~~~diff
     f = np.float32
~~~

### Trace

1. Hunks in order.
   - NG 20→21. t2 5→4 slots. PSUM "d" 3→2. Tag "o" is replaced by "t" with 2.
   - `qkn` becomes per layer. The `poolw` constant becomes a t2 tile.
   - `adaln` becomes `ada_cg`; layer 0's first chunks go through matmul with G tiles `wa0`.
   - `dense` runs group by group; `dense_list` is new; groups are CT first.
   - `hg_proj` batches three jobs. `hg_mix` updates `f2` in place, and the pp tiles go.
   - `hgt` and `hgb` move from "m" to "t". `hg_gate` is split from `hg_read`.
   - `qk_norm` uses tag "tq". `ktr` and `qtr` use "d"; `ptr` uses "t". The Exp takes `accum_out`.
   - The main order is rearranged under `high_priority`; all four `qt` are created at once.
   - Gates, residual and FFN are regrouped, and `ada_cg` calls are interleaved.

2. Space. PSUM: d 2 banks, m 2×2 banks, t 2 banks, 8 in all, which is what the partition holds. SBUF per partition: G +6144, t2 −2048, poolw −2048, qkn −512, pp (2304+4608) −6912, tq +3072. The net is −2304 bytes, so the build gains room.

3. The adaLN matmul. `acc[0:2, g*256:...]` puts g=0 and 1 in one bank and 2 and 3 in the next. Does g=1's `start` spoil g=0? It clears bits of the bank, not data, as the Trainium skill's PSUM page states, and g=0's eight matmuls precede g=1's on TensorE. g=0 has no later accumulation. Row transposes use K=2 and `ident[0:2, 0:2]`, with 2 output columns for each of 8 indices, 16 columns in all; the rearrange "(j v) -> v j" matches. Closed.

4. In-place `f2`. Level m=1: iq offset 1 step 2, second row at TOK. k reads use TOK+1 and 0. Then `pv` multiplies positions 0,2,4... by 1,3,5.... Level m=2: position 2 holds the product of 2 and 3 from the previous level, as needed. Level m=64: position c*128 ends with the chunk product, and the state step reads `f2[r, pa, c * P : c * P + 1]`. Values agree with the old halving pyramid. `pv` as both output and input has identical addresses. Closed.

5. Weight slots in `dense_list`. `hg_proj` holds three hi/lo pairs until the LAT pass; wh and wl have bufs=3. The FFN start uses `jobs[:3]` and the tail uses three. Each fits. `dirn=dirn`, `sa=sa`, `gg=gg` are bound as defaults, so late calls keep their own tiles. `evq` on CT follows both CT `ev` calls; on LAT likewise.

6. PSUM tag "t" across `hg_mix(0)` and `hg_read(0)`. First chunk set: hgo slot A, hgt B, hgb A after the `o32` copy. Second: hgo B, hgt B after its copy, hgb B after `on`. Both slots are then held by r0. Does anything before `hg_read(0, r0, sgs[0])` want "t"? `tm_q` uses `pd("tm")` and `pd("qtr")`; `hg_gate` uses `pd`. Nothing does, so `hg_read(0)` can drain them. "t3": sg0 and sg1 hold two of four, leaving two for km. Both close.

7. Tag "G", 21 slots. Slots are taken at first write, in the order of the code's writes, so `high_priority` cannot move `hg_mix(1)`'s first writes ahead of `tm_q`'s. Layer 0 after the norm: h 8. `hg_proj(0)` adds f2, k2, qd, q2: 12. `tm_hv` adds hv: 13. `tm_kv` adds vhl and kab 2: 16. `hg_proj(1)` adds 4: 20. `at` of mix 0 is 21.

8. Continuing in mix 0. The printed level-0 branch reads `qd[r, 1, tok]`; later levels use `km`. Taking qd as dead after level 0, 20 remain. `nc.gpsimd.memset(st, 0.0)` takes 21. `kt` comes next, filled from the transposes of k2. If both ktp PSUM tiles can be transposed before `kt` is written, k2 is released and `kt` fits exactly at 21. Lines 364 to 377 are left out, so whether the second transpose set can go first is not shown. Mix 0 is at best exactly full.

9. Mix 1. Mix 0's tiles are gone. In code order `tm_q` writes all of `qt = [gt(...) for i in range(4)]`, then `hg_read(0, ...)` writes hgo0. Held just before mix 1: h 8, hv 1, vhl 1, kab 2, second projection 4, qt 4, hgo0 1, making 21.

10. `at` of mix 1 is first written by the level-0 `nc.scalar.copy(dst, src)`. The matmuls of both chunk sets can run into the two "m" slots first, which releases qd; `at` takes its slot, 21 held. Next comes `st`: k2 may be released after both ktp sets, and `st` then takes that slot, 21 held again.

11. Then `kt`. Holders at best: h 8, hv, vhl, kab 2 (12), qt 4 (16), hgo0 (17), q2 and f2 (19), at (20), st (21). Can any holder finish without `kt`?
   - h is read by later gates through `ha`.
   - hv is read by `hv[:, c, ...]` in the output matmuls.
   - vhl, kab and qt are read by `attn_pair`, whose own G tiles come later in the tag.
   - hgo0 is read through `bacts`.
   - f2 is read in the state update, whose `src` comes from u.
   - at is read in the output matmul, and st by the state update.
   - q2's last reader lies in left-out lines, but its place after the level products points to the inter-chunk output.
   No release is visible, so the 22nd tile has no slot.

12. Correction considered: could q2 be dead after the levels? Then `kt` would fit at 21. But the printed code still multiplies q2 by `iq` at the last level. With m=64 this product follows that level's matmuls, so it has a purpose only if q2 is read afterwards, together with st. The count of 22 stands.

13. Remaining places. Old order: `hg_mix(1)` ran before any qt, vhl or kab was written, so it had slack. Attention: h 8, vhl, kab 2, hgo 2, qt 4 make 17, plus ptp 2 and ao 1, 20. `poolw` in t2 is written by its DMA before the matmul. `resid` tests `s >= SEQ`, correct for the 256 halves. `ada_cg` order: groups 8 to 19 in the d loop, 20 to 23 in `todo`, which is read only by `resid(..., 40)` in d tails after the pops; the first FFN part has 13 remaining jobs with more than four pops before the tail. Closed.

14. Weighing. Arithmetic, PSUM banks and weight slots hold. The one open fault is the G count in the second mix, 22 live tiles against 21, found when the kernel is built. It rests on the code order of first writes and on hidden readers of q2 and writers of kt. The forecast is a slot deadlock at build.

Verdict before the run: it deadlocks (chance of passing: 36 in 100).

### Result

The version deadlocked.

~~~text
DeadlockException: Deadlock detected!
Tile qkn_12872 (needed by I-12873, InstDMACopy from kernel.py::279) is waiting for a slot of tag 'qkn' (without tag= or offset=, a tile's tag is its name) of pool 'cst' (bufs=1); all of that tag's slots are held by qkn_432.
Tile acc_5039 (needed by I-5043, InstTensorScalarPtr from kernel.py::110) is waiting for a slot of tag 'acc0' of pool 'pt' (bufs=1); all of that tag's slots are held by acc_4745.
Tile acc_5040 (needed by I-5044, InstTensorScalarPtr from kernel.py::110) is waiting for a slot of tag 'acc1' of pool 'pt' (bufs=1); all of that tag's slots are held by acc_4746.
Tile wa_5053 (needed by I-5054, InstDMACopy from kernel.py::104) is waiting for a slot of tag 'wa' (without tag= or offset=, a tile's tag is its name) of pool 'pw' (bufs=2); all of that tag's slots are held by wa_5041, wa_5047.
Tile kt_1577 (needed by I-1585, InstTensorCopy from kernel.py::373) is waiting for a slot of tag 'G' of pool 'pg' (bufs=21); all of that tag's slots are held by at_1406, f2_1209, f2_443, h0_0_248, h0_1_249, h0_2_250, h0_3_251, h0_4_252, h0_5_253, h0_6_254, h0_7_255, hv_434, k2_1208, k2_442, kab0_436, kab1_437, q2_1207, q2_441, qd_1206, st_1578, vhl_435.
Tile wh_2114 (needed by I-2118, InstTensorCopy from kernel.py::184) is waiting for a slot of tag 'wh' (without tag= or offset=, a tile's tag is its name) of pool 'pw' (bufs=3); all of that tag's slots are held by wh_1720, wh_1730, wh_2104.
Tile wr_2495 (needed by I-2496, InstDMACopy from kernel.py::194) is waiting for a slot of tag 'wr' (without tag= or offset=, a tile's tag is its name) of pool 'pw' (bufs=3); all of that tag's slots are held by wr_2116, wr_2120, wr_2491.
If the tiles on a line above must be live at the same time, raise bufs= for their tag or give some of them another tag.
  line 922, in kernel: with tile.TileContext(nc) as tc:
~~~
_ _ _
**TASK INSTRUCTIONS:**
Wherever a line in the data above holds "printed", copy that line.

**WRITTEN SOLUTION:**
8. Continuing in mix 0. The printed level-0 branch reads `qd[r, 1, tok]`; later levels use `km`. Taking qd as dead after level 0, 20 remain. `nc.gpsimd.memset(st, 0.0)` takes 21. `kt` comes next, filled from the transposes of k2. If both ktp PSUM tiles can be transposed before `kt` is written, k2 is released and `kt` fits exactly at 21. Lines 364 to 377 are left out, so whether the second transpose set can go first is not shown. Mix 0 is at best exactly full.
12. Correction considered: could q2 be dead after the levels? Then `kt` would fit at 21. But the printed code still multiplies q2 by `iq` at the last level. With m=64 this product follows that level's matmuls, so it has a purpose only if q2 is read afterwards, together with st. The count of 22 stands.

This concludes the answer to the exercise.